Each line starting at the one that contains "1. Hunks in diff order." and ending at the one that contains "loop is deleted." must be returned exactly, and the rest of the listing is left out.
Records section start
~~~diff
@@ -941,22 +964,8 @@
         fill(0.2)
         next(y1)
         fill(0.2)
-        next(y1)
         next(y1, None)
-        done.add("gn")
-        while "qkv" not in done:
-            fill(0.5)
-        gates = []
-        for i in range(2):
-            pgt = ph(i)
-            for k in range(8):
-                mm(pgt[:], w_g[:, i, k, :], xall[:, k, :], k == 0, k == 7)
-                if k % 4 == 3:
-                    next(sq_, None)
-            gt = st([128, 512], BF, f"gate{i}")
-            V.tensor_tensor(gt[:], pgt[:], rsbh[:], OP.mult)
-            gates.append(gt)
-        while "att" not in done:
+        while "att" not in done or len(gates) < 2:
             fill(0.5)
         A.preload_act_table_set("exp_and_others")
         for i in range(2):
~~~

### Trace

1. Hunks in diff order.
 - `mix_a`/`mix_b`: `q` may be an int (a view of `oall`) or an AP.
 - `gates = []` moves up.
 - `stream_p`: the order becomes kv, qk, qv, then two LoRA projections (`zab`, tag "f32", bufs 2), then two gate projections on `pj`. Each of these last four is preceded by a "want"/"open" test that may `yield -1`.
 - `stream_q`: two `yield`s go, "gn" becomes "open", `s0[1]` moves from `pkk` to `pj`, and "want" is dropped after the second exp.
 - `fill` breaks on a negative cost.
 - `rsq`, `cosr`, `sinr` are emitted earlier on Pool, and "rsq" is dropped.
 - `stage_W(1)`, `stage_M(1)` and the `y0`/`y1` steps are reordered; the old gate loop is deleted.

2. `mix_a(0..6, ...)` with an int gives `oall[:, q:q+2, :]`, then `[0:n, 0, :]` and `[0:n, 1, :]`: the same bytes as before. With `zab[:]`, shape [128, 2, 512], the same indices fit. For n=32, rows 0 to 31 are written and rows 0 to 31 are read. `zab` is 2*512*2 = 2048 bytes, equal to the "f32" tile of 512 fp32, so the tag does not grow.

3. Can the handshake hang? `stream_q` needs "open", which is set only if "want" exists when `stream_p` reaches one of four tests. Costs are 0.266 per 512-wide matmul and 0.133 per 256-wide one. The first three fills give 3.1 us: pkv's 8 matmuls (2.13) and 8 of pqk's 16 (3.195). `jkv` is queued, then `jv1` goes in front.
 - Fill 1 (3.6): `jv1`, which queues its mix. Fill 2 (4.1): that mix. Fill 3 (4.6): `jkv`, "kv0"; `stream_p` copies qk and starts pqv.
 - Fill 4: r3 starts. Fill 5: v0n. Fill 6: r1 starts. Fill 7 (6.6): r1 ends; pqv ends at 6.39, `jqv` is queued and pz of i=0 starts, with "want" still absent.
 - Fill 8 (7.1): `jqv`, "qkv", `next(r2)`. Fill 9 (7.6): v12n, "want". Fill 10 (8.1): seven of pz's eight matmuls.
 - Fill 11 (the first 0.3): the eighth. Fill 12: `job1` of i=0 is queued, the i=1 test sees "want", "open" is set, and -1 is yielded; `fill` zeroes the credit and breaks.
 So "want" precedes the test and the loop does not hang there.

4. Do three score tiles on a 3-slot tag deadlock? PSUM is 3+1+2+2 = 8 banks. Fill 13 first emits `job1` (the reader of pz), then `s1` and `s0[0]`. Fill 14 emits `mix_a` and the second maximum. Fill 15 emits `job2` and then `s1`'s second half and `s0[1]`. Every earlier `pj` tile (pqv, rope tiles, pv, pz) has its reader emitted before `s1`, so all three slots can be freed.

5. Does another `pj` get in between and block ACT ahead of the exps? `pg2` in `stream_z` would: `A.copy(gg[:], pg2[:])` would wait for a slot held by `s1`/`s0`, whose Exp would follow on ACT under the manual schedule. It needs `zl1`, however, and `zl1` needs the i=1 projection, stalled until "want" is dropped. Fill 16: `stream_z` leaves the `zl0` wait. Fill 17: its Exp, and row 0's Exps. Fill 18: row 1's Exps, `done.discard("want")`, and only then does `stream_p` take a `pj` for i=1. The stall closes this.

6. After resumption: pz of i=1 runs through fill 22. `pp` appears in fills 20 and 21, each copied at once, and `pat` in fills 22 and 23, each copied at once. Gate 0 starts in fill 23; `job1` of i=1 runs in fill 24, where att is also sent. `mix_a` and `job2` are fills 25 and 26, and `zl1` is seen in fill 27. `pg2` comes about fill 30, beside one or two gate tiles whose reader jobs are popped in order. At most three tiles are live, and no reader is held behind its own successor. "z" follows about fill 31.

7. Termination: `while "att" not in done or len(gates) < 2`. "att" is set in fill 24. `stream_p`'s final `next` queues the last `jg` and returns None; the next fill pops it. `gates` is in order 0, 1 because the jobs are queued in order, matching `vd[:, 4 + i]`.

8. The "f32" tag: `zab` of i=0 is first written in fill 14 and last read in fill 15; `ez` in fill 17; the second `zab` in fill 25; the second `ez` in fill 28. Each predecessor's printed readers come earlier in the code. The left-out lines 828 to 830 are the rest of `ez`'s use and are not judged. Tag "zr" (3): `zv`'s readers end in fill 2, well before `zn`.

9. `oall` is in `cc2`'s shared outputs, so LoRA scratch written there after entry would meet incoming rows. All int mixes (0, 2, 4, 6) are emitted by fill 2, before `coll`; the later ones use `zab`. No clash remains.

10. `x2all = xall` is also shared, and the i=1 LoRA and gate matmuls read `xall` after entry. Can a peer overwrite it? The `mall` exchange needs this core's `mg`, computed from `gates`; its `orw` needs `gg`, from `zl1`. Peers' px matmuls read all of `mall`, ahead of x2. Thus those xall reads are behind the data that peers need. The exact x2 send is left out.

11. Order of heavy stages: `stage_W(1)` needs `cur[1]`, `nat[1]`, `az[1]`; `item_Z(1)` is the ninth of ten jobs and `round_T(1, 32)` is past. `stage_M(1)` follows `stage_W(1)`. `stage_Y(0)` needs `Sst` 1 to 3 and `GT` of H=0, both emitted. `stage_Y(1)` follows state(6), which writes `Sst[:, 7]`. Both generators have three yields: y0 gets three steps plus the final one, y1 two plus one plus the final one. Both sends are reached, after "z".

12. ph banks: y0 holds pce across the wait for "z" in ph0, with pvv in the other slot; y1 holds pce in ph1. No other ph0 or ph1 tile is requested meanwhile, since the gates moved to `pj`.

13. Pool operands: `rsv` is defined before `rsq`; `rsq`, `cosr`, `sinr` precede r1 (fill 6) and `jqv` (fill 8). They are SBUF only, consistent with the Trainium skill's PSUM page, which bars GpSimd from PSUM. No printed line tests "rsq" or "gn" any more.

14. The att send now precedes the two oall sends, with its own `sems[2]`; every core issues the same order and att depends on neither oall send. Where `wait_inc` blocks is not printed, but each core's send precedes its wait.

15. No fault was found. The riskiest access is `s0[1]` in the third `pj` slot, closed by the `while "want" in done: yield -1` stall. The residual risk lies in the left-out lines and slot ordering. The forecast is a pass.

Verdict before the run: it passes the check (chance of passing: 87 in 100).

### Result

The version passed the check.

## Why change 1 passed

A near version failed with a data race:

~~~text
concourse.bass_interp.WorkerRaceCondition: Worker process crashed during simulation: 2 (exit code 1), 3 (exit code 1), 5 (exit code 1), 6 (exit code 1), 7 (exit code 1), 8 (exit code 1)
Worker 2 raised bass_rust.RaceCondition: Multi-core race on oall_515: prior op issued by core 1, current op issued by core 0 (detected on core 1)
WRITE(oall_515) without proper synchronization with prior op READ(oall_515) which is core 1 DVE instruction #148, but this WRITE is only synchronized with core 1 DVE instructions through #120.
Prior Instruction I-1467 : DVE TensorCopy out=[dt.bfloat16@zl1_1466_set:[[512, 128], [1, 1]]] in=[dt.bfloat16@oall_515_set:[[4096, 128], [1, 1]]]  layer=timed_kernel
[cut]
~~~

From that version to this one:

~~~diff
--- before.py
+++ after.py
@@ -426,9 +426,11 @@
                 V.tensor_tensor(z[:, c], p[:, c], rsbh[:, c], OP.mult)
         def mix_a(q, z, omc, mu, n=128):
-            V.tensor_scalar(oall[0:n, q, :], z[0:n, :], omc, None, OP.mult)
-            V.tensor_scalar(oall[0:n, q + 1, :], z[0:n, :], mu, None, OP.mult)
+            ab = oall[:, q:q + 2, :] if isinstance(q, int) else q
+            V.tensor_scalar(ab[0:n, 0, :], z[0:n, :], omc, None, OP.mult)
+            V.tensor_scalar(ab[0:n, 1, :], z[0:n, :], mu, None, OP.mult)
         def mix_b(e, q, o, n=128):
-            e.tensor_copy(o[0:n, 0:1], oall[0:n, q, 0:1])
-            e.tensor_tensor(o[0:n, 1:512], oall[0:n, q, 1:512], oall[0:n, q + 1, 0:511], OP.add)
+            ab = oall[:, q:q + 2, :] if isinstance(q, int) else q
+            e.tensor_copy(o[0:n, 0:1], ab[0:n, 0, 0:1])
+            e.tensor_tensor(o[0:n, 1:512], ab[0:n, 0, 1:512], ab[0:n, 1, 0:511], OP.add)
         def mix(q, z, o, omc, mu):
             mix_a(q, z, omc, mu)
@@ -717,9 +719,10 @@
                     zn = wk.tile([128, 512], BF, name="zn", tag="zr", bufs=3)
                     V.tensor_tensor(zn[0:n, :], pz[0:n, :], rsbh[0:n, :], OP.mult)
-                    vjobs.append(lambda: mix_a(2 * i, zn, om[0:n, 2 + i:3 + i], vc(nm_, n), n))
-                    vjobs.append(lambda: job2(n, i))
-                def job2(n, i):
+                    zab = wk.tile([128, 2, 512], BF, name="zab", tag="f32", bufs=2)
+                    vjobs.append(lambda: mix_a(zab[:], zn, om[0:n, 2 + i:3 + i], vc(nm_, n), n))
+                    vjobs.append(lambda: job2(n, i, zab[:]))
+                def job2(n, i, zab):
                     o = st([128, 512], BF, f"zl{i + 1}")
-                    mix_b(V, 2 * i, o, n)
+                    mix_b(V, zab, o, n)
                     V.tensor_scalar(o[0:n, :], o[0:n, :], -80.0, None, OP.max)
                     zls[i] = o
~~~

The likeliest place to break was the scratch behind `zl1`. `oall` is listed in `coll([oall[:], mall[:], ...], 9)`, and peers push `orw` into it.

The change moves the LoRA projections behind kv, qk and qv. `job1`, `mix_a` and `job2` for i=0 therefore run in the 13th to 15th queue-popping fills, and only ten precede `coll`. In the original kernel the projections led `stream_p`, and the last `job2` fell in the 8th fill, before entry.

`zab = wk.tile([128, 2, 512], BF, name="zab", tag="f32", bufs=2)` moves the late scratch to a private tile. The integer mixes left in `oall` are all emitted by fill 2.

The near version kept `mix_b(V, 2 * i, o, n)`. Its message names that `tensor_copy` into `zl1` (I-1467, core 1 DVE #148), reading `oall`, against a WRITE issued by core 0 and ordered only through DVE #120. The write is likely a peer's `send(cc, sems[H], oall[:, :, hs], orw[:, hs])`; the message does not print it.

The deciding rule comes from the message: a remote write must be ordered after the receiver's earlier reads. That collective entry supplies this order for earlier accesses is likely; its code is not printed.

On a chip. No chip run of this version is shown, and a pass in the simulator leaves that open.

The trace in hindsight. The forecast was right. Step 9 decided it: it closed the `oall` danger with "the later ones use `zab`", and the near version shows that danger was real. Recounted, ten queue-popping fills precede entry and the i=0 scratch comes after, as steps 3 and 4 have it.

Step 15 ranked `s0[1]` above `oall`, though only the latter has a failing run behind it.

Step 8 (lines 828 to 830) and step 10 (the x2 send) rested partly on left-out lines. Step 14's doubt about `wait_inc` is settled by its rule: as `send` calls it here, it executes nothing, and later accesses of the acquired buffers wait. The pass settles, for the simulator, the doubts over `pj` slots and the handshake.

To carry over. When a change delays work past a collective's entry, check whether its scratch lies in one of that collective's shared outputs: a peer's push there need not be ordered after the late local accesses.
Records section end
Written answer:
1. Hunks in diff order.
 - `mix_a`/`mix_b`: `q` may be an int (a view of `oall`) or an AP.
 - `gates = []` moves up.
 - `stream_p`: the order becomes kv, qk, qv, then two LoRA projections (`zab`, tag "f32", bufs 2), then two gate projections on `pj`. Each of these last four is preceded by a "want"/"open" test that may `yield -1`.
 - `stream_q`: two `yield`s go, "gn" becomes "open", `s0[1]` moves from `pkk` to `pj`, and "want" is dropped after the second exp.
 - `fill` breaks on a negative cost.
 - `rsq`, `cosr`, `sinr` are emitted earlier on Pool, and "rsq" is dropped.
 - `stage_W(1)`, `stage_M(1)` and the `y0`/`y1` steps are reordered; the old gate loop is deleted.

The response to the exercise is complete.